» **EXERCISE**:
Go through the listing below and say how many lines contain "wraw"; write nothing but the number.

» **DATA EXTRACTS**:
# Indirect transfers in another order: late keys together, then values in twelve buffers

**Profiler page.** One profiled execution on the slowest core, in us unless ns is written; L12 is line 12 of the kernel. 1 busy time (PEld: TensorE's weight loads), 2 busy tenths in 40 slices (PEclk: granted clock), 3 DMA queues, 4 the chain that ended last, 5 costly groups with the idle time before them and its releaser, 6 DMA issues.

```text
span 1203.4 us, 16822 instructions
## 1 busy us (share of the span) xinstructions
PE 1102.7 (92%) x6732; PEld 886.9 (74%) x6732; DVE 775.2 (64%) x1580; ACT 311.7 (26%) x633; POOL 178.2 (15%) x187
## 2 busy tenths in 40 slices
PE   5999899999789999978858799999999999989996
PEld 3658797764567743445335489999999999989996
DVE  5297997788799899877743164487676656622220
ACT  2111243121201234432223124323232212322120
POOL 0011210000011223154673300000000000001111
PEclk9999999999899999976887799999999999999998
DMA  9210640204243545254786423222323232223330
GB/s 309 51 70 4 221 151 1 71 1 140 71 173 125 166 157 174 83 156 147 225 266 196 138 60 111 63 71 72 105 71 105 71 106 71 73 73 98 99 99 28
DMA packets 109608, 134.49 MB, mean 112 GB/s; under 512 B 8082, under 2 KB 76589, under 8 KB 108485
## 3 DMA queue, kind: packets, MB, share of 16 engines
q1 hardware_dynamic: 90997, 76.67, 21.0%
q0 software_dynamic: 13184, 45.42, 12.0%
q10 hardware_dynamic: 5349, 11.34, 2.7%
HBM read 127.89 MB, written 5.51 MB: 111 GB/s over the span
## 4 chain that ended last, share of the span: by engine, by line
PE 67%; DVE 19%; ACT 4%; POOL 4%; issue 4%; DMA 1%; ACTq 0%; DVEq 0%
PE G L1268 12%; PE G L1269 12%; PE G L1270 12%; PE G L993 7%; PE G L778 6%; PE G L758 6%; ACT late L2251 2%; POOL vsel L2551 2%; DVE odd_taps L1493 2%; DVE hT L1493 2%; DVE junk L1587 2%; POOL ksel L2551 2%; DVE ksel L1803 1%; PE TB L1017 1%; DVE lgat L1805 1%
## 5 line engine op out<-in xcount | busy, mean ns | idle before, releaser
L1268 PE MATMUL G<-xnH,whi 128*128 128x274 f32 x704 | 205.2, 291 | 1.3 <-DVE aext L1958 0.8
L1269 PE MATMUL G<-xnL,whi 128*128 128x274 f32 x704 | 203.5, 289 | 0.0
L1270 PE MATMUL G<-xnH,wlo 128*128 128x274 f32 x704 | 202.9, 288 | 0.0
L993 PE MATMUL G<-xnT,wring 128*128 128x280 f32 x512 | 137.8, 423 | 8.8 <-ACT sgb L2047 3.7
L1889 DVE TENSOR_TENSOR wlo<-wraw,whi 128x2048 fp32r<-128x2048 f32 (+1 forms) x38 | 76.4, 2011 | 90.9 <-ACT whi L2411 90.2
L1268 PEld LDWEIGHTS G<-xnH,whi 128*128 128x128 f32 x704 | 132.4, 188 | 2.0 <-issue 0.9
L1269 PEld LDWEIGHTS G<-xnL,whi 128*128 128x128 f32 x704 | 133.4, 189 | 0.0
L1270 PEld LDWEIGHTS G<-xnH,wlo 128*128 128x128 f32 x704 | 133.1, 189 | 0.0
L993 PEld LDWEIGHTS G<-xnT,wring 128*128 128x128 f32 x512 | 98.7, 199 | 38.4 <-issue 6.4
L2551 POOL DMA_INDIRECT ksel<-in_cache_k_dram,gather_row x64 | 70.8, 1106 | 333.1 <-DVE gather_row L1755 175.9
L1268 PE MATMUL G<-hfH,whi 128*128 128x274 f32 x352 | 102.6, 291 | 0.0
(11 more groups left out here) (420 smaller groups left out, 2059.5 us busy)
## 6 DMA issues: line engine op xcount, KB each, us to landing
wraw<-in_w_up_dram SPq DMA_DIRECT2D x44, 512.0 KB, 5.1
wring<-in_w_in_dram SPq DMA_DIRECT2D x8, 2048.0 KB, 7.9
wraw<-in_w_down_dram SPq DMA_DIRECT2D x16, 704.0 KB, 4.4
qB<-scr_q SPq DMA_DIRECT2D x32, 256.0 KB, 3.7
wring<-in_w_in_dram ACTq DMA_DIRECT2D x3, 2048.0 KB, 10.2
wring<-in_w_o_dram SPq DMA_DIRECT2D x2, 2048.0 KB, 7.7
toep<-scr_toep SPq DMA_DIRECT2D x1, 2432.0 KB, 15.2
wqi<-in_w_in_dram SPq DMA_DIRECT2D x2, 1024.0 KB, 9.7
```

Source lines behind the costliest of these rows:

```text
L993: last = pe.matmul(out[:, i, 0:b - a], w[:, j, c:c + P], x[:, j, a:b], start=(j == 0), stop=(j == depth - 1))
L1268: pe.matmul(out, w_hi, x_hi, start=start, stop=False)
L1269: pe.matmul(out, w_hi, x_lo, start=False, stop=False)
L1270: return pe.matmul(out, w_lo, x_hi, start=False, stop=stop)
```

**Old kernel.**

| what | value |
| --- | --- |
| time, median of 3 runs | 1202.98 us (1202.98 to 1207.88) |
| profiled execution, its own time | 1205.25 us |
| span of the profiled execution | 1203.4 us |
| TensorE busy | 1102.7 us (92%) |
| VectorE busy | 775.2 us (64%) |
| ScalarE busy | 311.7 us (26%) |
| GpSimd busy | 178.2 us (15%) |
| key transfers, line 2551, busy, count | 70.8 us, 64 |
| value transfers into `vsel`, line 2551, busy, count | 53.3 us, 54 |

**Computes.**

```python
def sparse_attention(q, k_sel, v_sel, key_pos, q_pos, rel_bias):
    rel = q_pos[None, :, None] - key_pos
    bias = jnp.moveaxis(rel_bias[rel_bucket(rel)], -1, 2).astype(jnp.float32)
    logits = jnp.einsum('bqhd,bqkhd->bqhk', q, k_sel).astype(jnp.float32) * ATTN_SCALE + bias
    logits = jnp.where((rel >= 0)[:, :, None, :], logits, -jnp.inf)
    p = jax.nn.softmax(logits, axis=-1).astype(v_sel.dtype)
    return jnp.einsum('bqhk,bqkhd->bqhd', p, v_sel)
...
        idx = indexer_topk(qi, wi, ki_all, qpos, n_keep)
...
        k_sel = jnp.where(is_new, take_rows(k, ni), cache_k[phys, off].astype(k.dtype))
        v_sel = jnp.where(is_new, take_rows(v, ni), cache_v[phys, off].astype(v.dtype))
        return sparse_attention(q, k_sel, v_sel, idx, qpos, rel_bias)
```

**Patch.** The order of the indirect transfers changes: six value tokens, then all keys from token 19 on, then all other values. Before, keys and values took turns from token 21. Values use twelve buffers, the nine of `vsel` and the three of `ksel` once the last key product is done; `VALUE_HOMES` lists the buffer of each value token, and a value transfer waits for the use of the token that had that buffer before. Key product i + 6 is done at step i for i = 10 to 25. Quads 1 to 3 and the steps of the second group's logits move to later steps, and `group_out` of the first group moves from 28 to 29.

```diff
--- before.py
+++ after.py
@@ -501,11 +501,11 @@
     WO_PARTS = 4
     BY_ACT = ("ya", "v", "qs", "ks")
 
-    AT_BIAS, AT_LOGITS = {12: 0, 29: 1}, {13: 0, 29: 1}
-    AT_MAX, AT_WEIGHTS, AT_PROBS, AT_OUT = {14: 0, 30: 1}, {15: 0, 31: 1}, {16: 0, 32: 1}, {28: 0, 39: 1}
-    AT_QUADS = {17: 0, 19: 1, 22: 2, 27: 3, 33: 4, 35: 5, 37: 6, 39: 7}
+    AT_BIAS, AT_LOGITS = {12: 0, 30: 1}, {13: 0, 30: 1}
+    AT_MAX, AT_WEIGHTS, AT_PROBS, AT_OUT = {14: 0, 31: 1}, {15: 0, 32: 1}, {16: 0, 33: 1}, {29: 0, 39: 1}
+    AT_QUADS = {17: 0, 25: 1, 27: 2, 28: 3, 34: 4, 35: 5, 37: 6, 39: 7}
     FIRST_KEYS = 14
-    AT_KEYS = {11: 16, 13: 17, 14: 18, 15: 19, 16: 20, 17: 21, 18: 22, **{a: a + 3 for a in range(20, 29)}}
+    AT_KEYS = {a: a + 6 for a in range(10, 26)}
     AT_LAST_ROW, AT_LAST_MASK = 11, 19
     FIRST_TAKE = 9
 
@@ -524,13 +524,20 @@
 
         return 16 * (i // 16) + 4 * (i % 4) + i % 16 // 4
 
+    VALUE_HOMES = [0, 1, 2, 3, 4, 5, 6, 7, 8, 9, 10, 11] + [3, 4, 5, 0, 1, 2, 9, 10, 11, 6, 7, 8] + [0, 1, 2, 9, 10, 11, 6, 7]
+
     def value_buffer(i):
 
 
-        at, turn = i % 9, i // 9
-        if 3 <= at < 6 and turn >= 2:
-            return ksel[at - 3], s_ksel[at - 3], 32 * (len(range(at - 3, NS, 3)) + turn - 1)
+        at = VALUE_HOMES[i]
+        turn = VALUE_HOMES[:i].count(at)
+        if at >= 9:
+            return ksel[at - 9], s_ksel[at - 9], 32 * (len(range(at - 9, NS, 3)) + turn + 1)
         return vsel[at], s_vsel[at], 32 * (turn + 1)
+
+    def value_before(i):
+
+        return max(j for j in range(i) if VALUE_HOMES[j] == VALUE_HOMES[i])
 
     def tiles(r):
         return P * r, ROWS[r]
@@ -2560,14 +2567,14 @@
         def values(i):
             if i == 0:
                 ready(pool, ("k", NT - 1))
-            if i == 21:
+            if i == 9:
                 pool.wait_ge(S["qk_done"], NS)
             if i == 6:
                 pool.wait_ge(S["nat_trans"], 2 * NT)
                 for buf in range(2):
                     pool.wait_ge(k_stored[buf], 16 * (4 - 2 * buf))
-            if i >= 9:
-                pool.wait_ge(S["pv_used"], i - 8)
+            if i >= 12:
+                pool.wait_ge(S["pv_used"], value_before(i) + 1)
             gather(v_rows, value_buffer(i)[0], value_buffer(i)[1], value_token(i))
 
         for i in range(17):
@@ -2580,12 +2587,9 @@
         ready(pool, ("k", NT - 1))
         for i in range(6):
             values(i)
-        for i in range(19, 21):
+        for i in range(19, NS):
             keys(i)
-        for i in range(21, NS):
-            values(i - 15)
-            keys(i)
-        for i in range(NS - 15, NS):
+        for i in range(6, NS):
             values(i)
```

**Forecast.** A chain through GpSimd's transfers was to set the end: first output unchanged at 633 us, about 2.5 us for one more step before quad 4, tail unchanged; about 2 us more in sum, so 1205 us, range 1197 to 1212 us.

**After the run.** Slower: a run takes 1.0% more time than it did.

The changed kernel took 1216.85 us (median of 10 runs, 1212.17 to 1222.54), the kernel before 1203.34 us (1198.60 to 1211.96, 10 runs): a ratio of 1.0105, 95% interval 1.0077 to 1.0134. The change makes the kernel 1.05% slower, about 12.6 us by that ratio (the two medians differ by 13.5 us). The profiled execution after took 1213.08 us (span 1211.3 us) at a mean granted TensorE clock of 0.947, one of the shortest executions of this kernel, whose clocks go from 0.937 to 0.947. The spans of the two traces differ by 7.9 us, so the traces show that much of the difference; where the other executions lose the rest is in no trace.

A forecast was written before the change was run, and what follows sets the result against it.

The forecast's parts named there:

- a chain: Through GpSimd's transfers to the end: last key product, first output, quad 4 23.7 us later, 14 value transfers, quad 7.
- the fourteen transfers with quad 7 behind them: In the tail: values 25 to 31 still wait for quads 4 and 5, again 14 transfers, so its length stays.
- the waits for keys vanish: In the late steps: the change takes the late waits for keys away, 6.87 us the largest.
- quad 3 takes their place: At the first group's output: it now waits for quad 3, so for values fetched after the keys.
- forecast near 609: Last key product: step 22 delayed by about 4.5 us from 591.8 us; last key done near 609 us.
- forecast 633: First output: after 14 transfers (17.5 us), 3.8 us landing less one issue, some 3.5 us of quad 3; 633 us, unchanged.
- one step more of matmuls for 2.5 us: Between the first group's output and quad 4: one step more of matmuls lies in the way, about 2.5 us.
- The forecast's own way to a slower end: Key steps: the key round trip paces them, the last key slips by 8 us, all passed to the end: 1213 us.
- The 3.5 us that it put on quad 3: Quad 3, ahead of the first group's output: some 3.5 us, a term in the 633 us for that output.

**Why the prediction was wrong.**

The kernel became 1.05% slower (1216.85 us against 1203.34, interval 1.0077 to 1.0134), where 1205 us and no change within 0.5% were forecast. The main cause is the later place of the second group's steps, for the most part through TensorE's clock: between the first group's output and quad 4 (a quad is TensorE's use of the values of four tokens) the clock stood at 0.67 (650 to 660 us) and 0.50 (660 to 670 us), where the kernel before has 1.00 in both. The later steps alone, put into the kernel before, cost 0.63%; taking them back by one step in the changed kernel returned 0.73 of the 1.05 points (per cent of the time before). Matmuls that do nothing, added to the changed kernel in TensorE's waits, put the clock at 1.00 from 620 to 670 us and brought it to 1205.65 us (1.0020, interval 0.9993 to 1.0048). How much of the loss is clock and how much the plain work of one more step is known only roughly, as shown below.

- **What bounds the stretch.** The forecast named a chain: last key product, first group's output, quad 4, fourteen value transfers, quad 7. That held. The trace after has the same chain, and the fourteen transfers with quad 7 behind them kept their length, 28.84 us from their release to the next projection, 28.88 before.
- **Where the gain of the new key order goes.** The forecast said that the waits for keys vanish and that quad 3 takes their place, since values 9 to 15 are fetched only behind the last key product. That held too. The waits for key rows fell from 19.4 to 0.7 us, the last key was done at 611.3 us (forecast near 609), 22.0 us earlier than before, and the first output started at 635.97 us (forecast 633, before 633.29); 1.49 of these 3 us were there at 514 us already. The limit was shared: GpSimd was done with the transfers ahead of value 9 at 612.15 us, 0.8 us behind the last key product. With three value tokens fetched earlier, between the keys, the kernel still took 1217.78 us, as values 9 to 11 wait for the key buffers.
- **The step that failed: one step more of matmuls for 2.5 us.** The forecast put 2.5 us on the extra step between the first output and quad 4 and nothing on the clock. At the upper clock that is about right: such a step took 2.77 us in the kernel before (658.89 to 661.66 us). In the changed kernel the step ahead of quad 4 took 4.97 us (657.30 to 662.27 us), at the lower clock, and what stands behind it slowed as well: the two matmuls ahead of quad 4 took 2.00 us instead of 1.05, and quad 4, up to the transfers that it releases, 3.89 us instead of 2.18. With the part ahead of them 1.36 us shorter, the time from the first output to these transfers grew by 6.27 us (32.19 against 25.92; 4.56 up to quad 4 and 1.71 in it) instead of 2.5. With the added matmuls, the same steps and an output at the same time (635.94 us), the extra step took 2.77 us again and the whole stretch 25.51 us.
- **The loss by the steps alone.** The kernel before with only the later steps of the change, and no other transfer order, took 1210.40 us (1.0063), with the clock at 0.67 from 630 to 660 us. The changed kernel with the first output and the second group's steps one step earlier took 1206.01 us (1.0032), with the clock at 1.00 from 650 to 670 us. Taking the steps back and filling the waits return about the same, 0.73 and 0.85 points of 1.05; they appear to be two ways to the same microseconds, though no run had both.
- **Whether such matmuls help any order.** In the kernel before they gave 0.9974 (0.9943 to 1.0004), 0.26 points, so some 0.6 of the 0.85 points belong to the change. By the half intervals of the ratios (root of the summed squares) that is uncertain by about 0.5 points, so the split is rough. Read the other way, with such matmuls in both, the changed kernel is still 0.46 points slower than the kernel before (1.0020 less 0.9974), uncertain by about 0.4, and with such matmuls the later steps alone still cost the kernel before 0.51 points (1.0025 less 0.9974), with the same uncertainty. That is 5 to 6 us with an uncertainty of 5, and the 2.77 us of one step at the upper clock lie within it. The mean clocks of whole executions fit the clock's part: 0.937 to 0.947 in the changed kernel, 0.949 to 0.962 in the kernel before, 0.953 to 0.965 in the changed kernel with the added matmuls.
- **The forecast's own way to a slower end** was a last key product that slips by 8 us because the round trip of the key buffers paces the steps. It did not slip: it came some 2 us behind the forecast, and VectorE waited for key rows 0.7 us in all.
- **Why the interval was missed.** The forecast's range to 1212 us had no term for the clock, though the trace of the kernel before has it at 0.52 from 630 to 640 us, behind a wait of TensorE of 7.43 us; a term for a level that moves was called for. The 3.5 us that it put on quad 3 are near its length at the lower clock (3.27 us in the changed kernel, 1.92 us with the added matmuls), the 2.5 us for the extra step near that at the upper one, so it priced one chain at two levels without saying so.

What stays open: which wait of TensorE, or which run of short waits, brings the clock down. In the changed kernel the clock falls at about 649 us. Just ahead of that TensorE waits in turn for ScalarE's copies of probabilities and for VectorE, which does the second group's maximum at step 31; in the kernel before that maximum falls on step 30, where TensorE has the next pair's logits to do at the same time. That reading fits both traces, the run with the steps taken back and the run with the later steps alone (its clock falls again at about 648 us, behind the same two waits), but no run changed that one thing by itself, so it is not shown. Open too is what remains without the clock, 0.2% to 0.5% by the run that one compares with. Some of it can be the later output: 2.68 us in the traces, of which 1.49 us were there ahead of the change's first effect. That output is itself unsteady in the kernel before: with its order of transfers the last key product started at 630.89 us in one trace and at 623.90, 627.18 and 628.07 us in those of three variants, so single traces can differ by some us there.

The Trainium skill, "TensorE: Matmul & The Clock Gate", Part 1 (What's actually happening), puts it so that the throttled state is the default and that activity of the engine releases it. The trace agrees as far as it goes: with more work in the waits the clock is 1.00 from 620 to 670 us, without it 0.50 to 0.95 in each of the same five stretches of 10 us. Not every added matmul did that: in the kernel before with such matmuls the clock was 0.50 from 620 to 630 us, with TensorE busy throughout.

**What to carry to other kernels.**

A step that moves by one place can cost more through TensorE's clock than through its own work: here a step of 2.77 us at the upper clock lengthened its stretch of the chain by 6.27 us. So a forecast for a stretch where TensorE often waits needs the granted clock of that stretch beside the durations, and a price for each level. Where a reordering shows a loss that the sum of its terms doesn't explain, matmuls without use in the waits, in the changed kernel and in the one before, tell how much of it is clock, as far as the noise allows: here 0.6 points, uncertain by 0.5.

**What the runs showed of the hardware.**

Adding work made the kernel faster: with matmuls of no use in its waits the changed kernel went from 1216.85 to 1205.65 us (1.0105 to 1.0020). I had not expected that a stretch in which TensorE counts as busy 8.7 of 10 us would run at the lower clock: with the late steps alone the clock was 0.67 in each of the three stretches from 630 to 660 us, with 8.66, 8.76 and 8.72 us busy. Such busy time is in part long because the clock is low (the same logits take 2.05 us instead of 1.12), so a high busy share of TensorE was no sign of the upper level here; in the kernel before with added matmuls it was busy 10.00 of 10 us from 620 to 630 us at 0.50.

» **WRITTEN ANSWER**:
3